From the data below, return the exact lines starting at the line containing "- the low products" and ending at the line containing "- The sum of", both included, and nothing else.

** Information supplied **
━━━━━━━━━━

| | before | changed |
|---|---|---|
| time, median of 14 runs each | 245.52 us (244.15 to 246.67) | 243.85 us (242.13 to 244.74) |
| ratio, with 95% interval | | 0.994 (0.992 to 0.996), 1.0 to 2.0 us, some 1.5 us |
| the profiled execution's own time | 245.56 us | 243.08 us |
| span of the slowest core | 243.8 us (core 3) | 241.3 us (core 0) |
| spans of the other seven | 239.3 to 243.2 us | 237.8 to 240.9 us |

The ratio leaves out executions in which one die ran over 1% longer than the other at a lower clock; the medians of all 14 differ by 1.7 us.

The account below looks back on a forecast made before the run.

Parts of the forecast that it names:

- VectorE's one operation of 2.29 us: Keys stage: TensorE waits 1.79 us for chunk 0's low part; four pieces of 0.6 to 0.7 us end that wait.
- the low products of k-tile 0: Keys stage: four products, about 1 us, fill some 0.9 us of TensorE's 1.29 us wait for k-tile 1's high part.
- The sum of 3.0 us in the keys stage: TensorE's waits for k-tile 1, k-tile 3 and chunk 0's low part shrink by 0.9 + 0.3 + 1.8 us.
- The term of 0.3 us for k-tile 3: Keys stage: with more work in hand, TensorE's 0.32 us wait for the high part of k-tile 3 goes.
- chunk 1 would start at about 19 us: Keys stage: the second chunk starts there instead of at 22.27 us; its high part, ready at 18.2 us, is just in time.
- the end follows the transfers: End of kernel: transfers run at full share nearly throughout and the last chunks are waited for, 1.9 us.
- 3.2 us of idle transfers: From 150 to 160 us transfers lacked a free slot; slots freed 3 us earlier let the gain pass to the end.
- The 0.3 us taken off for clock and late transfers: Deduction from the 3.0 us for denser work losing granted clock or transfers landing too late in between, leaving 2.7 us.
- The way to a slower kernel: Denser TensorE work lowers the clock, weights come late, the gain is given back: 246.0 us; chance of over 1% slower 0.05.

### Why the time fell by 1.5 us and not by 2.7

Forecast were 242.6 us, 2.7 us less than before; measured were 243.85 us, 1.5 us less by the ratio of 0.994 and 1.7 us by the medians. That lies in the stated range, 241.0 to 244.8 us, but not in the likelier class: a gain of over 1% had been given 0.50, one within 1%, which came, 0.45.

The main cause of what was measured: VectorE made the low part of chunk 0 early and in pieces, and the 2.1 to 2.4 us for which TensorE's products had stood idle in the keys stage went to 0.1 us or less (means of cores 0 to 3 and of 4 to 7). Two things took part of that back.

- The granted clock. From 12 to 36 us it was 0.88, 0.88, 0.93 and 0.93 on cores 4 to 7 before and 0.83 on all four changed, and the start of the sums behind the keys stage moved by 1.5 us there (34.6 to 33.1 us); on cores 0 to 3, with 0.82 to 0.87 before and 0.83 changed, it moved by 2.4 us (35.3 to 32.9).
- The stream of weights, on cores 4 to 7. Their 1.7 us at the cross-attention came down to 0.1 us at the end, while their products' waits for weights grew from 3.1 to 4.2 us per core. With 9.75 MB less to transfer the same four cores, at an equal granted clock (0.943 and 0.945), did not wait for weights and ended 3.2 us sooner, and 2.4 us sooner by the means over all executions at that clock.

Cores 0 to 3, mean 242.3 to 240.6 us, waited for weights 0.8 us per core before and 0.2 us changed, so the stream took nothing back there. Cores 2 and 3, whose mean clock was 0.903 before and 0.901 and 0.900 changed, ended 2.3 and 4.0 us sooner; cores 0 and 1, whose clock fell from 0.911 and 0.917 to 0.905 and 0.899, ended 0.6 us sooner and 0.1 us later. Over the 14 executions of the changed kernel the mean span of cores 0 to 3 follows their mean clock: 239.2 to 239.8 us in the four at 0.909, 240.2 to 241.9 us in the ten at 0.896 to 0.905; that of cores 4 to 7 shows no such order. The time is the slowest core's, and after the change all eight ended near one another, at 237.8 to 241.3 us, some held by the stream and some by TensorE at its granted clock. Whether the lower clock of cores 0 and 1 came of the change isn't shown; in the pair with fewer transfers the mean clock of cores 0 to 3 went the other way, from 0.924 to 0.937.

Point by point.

━━━━━━━━━━

** Your response **
- the low products of k-tile 0: Keys stage: four products, about 1 us, fill some 0.9 us of TensorE's 1.29 us wait for k-tile 1's high part.
- The sum of 3.0 us in the keys stage: TensorE's waits for k-tile 1, k-tile 3 and chunk 0's low part shrink by 0.9 + 0.3 + 1.8 us.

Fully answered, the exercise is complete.